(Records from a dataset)
════════

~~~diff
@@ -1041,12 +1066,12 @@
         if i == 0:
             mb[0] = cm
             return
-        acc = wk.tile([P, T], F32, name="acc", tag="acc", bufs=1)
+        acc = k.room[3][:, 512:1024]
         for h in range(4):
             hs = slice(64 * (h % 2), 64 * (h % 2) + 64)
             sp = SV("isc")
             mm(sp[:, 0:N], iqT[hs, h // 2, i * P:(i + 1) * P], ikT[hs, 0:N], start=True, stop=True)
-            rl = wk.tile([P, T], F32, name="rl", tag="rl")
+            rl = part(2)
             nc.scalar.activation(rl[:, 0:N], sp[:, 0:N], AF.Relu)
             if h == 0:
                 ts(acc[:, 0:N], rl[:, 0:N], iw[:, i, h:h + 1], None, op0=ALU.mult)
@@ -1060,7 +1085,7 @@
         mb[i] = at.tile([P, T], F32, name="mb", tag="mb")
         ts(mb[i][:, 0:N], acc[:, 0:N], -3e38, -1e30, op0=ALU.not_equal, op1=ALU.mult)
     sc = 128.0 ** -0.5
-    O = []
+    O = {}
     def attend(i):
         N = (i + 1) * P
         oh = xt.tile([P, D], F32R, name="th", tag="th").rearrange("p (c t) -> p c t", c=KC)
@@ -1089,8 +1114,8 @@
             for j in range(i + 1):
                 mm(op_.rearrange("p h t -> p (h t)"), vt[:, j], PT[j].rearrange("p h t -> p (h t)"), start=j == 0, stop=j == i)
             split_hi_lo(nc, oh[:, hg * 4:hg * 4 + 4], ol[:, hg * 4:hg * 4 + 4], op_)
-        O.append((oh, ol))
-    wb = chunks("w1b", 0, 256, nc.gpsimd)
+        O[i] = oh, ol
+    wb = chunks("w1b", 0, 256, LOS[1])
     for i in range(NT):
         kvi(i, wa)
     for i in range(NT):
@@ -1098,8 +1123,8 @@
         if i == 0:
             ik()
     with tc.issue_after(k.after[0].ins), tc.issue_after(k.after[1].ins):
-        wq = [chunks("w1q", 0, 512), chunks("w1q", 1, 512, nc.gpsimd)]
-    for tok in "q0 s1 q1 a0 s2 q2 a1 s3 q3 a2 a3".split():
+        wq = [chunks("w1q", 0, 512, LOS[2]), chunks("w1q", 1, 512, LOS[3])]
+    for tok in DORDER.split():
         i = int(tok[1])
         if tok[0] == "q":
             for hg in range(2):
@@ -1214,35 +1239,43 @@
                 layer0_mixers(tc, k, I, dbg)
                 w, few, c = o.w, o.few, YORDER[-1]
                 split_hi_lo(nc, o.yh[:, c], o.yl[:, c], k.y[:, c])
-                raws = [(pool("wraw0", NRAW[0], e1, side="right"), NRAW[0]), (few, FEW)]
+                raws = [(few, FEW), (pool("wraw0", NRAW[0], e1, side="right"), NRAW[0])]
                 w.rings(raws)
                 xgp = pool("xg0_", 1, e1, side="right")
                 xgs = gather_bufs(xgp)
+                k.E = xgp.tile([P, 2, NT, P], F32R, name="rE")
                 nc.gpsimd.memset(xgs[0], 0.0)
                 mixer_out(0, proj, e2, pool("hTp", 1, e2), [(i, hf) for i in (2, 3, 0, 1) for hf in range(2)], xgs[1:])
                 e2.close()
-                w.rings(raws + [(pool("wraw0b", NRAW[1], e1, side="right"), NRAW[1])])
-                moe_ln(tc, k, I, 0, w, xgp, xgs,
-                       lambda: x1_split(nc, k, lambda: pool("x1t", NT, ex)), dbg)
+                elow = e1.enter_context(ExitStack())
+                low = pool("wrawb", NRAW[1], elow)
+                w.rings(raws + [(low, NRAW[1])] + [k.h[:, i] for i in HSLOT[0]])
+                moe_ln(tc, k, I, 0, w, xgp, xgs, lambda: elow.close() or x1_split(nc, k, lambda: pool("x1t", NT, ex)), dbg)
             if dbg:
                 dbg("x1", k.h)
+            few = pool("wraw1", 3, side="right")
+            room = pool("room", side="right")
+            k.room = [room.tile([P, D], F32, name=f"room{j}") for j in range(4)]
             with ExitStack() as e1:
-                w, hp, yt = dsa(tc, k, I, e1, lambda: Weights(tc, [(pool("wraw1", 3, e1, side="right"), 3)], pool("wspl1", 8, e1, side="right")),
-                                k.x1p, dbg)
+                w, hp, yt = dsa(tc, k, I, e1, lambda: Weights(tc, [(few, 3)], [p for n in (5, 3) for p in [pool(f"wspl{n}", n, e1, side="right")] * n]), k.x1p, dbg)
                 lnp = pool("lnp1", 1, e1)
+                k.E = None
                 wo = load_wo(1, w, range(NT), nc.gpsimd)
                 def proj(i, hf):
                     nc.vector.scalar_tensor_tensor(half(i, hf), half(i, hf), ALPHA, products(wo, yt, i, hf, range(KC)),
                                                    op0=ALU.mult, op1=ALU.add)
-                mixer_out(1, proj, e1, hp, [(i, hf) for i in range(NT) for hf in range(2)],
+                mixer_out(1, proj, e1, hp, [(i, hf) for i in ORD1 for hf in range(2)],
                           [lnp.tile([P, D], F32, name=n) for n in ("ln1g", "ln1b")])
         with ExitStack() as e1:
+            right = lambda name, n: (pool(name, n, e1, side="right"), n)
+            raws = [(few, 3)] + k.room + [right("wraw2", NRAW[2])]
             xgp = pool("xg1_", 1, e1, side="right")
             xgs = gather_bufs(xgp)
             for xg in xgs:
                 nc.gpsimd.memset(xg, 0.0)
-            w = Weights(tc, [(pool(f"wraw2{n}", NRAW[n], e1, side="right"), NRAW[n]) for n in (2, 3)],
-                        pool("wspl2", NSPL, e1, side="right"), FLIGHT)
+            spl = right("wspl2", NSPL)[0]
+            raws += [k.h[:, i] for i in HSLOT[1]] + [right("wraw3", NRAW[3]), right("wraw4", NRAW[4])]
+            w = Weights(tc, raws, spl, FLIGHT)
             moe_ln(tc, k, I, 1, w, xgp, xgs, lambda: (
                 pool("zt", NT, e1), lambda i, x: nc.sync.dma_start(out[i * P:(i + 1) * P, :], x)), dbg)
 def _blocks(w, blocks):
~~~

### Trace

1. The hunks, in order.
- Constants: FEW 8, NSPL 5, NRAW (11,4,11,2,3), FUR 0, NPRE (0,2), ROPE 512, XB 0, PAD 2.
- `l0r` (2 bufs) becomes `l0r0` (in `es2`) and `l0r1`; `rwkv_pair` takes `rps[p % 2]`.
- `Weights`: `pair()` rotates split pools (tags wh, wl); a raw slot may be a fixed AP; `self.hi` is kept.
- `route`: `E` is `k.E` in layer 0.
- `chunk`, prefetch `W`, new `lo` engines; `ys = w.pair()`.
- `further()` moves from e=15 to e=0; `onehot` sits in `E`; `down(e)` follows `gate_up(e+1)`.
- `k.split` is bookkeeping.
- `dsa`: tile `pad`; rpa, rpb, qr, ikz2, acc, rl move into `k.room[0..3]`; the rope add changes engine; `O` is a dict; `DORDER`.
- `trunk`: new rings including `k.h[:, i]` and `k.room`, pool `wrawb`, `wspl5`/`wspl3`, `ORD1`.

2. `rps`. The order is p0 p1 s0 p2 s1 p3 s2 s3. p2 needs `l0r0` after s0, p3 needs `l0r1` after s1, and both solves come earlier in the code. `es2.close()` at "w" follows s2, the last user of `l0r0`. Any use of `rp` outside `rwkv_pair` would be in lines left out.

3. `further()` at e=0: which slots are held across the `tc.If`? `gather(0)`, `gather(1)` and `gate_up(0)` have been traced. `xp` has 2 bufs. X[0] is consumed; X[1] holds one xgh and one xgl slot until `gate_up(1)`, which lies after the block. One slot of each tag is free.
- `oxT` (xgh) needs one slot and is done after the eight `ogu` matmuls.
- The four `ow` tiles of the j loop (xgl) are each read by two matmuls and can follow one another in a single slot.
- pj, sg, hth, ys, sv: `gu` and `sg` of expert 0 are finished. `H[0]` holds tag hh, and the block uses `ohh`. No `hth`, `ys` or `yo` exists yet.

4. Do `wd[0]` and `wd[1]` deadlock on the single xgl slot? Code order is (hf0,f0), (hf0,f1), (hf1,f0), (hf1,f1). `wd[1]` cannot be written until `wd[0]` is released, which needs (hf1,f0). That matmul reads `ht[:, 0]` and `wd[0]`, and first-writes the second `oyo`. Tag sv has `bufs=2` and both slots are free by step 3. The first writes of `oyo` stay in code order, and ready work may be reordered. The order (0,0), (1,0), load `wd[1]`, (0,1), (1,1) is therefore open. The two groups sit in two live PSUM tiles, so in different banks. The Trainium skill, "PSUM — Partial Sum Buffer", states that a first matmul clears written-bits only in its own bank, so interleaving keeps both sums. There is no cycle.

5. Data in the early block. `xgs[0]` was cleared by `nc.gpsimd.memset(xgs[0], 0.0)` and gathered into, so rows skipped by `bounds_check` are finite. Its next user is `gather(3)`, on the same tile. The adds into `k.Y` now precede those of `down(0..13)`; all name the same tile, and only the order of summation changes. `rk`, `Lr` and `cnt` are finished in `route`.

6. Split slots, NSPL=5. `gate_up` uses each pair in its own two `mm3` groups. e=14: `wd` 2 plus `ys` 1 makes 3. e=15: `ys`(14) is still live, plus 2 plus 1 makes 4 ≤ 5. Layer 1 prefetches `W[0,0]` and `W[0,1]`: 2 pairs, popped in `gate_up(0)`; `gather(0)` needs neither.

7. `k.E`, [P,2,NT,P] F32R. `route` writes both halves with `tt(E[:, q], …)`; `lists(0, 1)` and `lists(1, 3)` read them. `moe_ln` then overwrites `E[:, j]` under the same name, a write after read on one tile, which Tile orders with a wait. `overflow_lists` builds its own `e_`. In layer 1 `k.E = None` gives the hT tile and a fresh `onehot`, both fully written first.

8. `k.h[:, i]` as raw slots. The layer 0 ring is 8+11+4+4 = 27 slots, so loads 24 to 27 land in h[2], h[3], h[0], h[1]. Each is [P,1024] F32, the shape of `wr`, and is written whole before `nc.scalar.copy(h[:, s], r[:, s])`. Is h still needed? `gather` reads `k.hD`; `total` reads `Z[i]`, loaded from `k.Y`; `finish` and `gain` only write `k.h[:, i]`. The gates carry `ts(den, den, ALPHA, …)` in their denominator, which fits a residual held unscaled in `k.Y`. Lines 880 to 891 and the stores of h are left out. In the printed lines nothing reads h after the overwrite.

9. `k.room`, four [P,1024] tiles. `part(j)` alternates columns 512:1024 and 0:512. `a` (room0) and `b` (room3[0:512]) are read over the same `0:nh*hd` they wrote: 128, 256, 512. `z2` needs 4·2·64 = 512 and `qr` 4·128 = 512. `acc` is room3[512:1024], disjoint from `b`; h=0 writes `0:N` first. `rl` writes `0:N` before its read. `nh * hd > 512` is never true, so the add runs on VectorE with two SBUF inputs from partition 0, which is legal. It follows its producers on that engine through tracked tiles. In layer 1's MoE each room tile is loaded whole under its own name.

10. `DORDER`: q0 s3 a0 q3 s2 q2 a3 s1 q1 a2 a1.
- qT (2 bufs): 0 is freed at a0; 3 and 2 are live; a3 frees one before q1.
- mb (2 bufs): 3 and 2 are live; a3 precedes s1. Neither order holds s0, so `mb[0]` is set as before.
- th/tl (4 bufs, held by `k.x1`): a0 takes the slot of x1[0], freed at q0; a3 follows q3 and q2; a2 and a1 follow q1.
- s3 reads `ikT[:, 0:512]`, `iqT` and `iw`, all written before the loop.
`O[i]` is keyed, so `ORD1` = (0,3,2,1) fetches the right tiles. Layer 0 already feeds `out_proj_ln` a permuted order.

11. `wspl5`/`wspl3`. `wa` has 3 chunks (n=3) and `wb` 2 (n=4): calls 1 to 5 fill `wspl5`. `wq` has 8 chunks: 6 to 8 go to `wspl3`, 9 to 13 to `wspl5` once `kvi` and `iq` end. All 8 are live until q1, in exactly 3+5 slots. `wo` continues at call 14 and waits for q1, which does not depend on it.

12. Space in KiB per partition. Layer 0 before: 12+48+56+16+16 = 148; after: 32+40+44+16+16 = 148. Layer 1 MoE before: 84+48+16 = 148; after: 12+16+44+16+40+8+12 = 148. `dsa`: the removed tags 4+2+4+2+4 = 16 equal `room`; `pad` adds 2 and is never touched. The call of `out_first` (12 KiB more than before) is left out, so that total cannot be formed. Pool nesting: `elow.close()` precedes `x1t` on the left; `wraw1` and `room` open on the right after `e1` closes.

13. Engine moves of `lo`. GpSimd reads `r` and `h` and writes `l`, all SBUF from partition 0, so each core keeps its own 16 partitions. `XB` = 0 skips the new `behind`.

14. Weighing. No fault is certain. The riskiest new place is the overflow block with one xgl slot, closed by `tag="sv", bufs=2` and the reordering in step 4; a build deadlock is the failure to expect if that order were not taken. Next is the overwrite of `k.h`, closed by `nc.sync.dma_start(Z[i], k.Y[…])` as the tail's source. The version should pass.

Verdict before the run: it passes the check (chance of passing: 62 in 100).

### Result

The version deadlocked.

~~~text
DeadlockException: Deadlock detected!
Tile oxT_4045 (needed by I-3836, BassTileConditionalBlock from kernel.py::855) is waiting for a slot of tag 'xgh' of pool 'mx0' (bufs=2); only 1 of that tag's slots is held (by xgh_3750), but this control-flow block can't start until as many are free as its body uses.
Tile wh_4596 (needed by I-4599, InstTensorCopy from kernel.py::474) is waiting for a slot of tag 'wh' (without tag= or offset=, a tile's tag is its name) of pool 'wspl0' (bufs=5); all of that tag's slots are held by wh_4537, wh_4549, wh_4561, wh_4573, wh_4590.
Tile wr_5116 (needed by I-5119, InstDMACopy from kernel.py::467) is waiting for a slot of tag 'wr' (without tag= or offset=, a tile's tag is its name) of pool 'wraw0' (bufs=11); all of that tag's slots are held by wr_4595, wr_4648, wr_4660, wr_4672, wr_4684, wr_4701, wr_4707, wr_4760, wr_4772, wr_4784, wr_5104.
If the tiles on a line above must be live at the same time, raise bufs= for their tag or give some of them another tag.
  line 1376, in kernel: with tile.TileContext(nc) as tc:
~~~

════════

[WORK REQUIRED] In the data above, find the line that contains "6. Split slots, NSPL=5." and the line that contains "- qT (2 bufs): 0". Repeat exactly those lines and every line between them, and only those.

[EXERCISE RESPONSE]
6. Split slots, NSPL=5. `gate_up` uses each pair in its own two `mm3` groups. e=14: `wd` 2 plus `ys` 1 makes 3. e=15: `ys`(14) is still live, plus 2 plus 1 makes 4 ≤ 5. Layer 1 prefetches `W[0,0]` and `W[0,1]`: 2 pairs, popped in `gate_up(0)`; `gather(0)` needs neither.

7. `k.E`, [P,2,NT,P] F32R. `route` writes both halves with `tt(E[:, q], …)`; `lists(0, 1)` and `lists(1, 3)` read them. `moe_ln` then overwrites `E[:, j]` under the same name, a write after read on one tile, which Tile orders with a wait. `overflow_lists` builds its own `e_`. In layer 1 `k.E = None` gives the hT tile and a fresh `onehot`, both fully written first.

8. `k.h[:, i]` as raw slots. The layer 0 ring is 8+11+4+4 = 27 slots, so loads 24 to 27 land in h[2], h[3], h[0], h[1]. Each is [P,1024] F32, the shape of `wr`, and is written whole before `nc.scalar.copy(h[:, s], r[:, s])`. Is h still needed? `gather` reads `k.hD`; `total` reads `Z[i]`, loaded from `k.Y`; `finish` and `gain` only write `k.h[:, i]`. The gates carry `ts(den, den, ALPHA, …)` in their denominator, which fits a residual held unscaled in `k.Y`. Lines 880 to 891 and the stores of h are left out. In the printed lines nothing reads h after the overwrite.

9. `k.room`, four [P,1024] tiles. `part(j)` alternates columns 512:1024 and 0:512. `a` (room0) and `b` (room3[0:512]) are read over the same `0:nh*hd` they wrote: 128, 256, 512. `z2` needs 4·2·64 = 512 and `qr` 4·128 = 512. `acc` is room3[512:1024], disjoint from `b`; h=0 writes `0:N` first. `rl` writes `0:N` before its read. `nh * hd > 512` is never true, so the add runs on VectorE with two SBUF inputs from partition 0, which is legal. It follows its producers on that engine through tracked tiles. In layer 1's MoE each room tile is loaded whole under its own name.

10. `DORDER`: q0 s3 a0 q3 s2 q2 a3 s1 q1 a2 a1.
- qT (2 bufs): 0 is freed at a0; 3 and 2 are live; a3 frees one before q1.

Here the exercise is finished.